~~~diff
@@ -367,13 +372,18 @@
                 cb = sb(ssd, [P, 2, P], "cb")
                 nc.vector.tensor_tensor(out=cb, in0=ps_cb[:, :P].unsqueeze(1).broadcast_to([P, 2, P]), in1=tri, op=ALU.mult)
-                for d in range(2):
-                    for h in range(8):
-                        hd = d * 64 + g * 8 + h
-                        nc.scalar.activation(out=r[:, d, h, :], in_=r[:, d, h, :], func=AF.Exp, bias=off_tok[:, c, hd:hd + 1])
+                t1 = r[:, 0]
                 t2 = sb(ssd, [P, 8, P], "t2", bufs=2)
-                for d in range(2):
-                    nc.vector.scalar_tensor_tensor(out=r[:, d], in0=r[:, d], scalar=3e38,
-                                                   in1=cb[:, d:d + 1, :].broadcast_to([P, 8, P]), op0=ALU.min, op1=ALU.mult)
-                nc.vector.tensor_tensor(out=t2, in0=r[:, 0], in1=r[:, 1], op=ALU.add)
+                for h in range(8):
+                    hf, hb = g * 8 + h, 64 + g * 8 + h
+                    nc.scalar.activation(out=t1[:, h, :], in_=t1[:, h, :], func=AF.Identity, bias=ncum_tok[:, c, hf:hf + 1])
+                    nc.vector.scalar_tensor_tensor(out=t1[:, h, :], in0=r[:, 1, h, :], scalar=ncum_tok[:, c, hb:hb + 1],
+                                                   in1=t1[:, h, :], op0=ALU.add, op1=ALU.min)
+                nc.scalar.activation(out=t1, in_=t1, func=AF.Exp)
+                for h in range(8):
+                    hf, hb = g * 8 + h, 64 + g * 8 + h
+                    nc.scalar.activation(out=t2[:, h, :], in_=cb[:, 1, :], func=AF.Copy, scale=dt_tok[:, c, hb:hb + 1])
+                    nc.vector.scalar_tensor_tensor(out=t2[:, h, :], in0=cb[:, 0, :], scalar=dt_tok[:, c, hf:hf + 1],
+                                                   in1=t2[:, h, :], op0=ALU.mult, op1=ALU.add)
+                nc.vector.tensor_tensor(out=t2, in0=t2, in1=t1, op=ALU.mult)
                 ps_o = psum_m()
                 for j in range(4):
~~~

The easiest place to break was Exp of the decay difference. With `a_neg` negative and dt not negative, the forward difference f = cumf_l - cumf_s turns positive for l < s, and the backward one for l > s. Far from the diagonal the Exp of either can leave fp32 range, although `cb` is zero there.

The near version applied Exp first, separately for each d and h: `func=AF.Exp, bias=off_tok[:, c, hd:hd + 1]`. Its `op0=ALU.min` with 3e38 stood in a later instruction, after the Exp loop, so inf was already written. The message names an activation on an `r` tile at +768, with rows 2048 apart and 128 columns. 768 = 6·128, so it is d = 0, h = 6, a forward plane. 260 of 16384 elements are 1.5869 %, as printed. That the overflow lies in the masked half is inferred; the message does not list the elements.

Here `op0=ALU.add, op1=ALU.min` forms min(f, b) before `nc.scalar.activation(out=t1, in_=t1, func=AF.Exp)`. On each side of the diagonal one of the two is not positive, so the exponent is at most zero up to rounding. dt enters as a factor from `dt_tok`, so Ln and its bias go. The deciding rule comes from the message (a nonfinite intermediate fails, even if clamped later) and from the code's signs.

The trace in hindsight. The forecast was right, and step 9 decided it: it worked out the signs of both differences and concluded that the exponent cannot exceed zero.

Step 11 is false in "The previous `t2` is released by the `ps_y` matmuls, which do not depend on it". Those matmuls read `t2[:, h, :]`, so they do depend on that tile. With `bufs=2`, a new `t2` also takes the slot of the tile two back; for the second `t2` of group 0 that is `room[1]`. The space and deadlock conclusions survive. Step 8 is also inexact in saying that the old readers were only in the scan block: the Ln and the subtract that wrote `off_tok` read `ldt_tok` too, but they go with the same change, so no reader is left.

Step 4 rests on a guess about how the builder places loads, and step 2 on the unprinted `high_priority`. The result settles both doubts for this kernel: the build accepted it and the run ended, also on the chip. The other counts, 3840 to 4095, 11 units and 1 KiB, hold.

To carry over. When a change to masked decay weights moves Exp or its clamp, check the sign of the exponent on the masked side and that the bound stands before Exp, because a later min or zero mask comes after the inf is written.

=====

**Exercise**
The required output is an exact retyping of the lines from the one that contains "Step 4 rests" through the last line of the material above.

**Task answer**
Step 4 rests on a guess about how the builder places loads, and step 2 on the unprinted `high_priority`. The result settles both doubts for this kernel: the build accepted it and the run ended, also on the chip. The other counts, 3840 to 4095, 11 units and 1 KiB, hold.

To carry over. When a change to masked decay weights moves Exp or its clamp, check the sign of the exponent on the masked side and that the bound stands before Exp, because a later min or zero mask comes after the inf is written.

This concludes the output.